* Task to carry out:
Among the lines below, copy exactly those from the one with "increment, value 1." through the one with "In the passing", counting both ends.

* The records:
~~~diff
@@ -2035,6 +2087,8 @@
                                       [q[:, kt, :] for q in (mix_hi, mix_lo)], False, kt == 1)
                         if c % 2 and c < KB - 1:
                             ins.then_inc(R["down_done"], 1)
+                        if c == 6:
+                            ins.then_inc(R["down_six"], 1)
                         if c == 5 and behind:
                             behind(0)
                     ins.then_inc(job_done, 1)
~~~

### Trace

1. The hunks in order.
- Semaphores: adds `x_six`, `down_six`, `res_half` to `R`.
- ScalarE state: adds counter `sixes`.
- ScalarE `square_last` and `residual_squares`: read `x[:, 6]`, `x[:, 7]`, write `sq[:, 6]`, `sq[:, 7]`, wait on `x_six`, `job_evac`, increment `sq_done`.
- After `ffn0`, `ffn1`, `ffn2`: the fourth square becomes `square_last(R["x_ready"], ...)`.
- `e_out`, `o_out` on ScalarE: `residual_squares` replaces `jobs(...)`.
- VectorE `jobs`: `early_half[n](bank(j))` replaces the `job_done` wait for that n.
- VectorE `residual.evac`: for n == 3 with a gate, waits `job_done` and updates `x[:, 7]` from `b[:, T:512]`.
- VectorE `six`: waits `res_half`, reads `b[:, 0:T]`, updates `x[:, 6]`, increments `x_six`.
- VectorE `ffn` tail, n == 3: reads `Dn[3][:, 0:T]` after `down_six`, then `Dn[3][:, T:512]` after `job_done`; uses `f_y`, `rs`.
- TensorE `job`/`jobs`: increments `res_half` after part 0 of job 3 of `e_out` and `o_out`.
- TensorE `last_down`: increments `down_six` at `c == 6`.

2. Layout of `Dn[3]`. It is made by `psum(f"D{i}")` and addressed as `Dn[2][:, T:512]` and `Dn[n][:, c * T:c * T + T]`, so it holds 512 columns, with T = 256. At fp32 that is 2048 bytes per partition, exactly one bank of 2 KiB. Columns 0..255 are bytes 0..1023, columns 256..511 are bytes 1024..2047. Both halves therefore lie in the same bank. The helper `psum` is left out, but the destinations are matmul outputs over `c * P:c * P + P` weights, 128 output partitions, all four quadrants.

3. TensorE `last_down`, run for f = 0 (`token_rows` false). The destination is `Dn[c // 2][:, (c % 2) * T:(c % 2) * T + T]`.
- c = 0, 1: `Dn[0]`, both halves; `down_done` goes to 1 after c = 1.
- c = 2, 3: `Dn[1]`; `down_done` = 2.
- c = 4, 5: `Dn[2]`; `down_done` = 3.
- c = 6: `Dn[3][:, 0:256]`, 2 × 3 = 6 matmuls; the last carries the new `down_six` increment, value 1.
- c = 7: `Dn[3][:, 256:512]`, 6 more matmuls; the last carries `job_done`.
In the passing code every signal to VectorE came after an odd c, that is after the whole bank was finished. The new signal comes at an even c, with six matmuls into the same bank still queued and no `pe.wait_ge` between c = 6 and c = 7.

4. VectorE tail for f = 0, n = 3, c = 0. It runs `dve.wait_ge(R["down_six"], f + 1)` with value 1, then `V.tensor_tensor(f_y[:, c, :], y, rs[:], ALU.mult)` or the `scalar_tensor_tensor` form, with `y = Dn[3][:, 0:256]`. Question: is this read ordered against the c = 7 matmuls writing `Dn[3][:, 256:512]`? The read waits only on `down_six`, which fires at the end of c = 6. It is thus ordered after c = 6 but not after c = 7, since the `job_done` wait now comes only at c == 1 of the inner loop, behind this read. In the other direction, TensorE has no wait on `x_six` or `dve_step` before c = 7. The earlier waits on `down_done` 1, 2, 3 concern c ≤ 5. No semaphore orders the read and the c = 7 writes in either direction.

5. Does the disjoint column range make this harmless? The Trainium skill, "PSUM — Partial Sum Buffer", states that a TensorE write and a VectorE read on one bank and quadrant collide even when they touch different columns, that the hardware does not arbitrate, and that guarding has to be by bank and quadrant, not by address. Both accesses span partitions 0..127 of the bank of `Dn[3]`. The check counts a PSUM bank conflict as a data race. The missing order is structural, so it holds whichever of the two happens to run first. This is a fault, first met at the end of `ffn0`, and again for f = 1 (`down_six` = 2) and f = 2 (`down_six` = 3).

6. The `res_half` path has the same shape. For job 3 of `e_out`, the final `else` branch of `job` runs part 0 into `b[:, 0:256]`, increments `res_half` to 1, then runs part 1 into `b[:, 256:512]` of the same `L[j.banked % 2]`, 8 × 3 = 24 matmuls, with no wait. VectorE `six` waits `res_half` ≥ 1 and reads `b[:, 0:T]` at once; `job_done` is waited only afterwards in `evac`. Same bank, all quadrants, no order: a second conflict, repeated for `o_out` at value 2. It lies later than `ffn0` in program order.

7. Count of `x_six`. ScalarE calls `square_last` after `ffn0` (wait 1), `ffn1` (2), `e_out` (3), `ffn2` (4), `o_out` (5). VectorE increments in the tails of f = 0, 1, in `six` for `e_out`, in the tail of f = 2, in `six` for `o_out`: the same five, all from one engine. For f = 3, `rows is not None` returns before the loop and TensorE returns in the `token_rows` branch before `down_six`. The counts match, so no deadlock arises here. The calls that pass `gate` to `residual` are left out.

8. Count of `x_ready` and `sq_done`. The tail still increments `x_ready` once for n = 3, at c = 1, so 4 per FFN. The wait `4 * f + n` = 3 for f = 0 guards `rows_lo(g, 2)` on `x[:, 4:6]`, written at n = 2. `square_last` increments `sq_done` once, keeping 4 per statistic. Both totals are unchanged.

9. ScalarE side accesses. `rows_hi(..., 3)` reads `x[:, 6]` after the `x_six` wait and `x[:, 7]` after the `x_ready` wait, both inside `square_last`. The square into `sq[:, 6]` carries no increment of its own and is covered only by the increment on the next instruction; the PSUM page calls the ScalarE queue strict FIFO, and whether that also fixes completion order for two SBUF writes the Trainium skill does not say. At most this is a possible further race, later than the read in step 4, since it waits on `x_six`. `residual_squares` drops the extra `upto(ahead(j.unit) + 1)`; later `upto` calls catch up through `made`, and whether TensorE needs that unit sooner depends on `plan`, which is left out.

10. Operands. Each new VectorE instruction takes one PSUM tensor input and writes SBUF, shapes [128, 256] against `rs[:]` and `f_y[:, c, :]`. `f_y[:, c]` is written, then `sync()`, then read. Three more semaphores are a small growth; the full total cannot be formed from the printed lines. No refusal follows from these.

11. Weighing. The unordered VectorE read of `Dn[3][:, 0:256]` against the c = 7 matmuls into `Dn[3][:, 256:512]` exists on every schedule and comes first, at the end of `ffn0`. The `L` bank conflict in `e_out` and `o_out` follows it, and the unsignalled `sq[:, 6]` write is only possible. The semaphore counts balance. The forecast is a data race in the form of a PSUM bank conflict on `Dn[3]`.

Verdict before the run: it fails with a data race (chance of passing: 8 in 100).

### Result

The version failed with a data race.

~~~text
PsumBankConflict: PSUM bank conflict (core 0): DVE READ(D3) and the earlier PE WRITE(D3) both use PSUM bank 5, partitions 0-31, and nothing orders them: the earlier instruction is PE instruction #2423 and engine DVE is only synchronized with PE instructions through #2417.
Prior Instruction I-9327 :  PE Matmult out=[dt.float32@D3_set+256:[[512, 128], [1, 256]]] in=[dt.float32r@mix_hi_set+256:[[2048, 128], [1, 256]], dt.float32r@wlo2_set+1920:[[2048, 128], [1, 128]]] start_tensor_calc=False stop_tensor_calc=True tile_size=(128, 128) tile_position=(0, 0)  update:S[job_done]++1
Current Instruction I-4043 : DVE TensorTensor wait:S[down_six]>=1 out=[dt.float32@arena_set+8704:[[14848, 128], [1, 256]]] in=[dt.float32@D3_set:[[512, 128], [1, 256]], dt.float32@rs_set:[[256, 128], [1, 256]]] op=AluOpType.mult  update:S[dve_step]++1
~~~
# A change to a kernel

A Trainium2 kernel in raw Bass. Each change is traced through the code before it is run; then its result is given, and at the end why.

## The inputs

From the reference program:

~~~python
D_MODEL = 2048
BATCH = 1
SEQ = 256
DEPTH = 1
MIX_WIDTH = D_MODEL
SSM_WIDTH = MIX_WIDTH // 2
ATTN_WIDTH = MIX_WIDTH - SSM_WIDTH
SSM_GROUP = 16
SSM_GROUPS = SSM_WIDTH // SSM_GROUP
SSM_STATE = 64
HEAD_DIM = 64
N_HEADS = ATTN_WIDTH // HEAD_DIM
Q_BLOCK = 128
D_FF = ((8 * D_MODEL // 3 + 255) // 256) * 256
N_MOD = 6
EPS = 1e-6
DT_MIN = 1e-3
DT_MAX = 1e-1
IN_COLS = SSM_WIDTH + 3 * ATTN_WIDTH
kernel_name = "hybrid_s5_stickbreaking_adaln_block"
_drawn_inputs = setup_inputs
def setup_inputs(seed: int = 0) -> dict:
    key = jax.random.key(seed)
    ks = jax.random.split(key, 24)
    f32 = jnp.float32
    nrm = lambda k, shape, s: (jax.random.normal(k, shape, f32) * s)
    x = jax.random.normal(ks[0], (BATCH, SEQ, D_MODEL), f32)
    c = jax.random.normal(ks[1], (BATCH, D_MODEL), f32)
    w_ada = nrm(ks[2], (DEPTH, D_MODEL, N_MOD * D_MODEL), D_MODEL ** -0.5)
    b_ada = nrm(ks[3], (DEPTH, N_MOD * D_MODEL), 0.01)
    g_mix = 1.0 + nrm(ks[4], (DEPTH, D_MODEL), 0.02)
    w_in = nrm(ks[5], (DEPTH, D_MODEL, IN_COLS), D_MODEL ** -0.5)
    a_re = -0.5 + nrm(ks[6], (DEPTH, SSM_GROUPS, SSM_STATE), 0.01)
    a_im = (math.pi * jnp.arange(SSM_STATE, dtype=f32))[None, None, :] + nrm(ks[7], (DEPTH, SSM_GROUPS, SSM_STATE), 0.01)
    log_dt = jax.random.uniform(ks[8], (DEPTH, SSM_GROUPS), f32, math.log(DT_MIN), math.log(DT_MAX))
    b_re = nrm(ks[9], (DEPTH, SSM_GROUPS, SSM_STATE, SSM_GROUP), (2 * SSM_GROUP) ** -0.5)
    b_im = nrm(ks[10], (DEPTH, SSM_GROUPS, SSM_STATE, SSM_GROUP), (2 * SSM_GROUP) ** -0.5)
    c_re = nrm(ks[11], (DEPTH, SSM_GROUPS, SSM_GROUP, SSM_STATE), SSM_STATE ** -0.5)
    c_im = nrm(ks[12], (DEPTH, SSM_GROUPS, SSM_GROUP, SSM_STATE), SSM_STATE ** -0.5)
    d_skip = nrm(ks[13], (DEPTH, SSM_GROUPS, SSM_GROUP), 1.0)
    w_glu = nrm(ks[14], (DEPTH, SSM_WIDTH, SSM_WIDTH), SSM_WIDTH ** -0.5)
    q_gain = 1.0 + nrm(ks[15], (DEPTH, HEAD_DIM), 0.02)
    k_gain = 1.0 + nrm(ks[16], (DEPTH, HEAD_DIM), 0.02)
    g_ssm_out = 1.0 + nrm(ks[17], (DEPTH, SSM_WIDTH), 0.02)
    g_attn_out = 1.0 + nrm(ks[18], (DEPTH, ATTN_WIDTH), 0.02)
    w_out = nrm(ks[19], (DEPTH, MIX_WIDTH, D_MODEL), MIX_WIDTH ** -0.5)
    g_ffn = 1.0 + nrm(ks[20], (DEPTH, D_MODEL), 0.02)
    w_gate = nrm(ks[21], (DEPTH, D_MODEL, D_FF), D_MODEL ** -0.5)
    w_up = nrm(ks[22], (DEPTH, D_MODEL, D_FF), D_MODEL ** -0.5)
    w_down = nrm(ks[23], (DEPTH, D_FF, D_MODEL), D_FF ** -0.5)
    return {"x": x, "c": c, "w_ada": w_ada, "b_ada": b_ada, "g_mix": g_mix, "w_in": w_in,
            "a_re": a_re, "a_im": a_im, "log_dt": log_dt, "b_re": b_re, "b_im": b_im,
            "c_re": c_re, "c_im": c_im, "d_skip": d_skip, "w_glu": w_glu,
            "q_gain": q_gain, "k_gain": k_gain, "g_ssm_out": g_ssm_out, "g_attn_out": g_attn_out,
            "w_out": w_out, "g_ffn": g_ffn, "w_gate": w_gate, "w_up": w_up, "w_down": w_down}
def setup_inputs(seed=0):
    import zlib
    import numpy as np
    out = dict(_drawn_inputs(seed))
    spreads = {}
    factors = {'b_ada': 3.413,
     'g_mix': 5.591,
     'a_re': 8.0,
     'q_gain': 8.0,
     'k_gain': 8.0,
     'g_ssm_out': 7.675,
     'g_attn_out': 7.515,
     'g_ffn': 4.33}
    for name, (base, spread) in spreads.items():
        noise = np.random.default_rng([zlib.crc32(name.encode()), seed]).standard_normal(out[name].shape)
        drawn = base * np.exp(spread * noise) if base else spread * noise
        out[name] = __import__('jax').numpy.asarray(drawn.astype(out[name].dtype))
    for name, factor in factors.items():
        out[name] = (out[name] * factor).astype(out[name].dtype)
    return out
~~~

* Solution for this problem:
- c = 6: `Dn[3][:, 0:256]`, 2 × 3 = 6 matmuls; the last carries the new `down_six` increment, value 1.
- c = 7: `Dn[3][:, 256:512]`, 6 more matmuls; the last carries `job_done`.
In the passing code every signal to VectorE came after an odd c, that is after the whole bank was finished. The new signal comes at an even c, with six matmuls into the same bank still queued and no `pe.wait_ge` between c = 6 and c = 7.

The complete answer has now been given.